Records drawn from a dataset:
--------

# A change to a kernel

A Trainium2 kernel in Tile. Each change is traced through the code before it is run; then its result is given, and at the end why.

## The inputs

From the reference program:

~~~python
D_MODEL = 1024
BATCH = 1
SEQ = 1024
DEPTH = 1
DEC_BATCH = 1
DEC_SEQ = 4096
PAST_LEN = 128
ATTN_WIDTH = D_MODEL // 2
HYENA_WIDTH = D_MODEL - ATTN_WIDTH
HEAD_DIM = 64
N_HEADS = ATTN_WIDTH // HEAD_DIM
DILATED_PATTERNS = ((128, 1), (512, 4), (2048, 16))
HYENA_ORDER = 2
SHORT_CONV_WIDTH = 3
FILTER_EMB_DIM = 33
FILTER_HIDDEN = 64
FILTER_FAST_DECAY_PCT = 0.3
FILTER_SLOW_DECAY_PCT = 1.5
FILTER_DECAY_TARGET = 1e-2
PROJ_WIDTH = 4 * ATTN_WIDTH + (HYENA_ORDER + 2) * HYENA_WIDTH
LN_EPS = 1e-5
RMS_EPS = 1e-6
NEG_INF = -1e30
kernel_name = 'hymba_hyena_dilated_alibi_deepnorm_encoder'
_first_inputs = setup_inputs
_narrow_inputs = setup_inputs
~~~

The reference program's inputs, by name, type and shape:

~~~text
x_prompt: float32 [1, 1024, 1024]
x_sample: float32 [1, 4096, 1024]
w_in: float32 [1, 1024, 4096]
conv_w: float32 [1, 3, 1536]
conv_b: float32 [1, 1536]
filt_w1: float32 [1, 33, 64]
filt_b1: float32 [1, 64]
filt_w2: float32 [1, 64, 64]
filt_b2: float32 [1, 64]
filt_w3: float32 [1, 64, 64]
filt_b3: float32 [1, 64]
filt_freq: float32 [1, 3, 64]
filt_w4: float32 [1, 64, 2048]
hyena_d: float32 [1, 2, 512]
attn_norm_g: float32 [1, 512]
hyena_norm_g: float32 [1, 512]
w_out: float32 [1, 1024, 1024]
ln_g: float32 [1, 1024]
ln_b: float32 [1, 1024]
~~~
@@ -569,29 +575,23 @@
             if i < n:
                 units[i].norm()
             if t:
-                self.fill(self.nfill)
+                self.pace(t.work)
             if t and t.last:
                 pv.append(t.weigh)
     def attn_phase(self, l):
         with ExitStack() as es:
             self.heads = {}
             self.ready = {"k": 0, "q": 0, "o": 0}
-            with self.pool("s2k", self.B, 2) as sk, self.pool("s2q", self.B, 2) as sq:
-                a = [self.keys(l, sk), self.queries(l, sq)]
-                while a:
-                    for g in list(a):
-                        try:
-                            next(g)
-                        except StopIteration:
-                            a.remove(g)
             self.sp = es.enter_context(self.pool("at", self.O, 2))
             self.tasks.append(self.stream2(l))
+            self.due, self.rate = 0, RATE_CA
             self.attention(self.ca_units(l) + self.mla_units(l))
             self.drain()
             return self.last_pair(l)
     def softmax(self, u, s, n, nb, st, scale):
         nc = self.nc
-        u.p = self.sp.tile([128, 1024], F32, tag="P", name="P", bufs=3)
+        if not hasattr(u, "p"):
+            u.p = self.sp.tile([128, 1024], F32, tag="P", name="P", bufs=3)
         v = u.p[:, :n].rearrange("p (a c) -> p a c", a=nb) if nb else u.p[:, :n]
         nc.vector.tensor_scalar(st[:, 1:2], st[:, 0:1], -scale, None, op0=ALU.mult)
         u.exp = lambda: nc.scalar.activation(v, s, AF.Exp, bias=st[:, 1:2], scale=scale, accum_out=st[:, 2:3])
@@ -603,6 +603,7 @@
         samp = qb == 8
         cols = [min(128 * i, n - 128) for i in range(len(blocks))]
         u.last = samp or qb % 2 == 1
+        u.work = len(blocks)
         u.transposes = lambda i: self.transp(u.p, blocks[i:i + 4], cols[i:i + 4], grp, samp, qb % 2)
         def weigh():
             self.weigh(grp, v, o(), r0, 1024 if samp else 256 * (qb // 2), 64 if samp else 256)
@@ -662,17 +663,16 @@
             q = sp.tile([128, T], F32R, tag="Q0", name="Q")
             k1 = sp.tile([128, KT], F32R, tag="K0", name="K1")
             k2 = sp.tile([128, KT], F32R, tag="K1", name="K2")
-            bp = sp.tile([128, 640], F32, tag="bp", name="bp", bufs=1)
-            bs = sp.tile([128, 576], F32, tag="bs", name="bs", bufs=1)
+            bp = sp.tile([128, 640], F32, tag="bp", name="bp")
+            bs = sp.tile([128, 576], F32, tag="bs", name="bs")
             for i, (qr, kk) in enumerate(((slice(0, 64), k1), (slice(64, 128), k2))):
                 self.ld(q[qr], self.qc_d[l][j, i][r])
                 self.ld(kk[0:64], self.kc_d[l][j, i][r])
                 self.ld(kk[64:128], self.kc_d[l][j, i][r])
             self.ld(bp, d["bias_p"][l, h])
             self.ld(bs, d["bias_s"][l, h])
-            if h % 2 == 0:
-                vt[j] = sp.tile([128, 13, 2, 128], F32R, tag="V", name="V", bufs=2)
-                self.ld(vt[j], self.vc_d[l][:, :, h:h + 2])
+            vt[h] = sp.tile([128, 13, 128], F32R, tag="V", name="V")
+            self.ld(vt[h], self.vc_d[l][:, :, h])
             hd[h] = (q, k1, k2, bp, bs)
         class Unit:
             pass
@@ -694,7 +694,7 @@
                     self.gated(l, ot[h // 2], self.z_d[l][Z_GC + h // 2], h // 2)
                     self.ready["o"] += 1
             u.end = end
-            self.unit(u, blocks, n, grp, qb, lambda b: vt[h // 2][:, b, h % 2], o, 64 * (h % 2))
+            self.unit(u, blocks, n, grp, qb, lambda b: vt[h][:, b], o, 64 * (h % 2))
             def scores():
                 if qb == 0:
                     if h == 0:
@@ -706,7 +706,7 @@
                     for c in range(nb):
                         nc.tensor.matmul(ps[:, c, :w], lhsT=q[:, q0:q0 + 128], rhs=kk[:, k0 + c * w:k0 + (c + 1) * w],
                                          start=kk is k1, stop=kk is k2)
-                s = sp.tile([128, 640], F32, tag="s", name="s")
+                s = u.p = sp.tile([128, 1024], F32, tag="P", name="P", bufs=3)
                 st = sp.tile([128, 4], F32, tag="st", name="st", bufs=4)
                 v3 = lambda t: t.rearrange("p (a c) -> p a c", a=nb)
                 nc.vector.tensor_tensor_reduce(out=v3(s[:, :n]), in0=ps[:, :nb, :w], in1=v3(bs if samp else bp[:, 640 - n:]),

--------

## Task to complete
Using the entries above, give back exactly the line containing "else u.p[:, :n]", the line containing "-694,7 +694,7 @@", and every line between them, and nothing else.

## Completed exercise
         v = u.p[:, :n].rearrange("p (a c) -> p a c", a=nb) if nb else u.p[:, :n]
         nc.vector.tensor_scalar(st[:, 1:2], st[:, 0:1], -scale, None, op0=ALU.mult)
         u.exp = lambda: nc.scalar.activation(v, s, AF.Exp, bias=st[:, 1:2], scale=scale, accum_out=st[:, 2:3])
@@ -603,6 +603,7 @@
         samp = qb == 8
         cols = [min(128 * i, n - 128) for i in range(len(blocks))]
         u.last = samp or qb % 2 == 1
+        u.work = len(blocks)
         u.transposes = lambda i: self.transp(u.p, blocks[i:i + 4], cols[i:i + 4], grp, samp, qb % 2)
         def weigh():
             self.weigh(grp, v, o(), r0, 1024 if samp else 256 * (qb // 2), 64 if samp else 256)
@@ -662,17 +663,16 @@
             q = sp.tile([128, T], F32R, tag="Q0", name="Q")
             k1 = sp.tile([128, KT], F32R, tag="K0", name="K1")
             k2 = sp.tile([128, KT], F32R, tag="K1", name="K2")
-            bp = sp.tile([128, 640], F32, tag="bp", name="bp", bufs=1)
-            bs = sp.tile([128, 576], F32, tag="bs", name="bs", bufs=1)
+            bp = sp.tile([128, 640], F32, tag="bp", name="bp")
+            bs = sp.tile([128, 576], F32, tag="bs", name="bs")
             for i, (qr, kk) in enumerate(((slice(0, 64), k1), (slice(64, 128), k2))):
                 self.ld(q[qr], self.qc_d[l][j, i][r])
                 self.ld(kk[0:64], self.kc_d[l][j, i][r])
                 self.ld(kk[64:128], self.kc_d[l][j, i][r])
             self.ld(bp, d["bias_p"][l, h])
             self.ld(bs, d["bias_s"][l, h])
-            if h % 2 == 0:
-                vt[j] = sp.tile([128, 13, 2, 128], F32R, tag="V", name="V", bufs=2)
-                self.ld(vt[j], self.vc_d[l][:, :, h:h + 2])
+            vt[h] = sp.tile([128, 13, 128], F32R, tag="V", name="V")
+            self.ld(vt[h], self.vc_d[l][:, :, h])
             hd[h] = (q, k1, k2, bp, bs)
         class Unit:
             pass
@@ -694,7 +694,7 @@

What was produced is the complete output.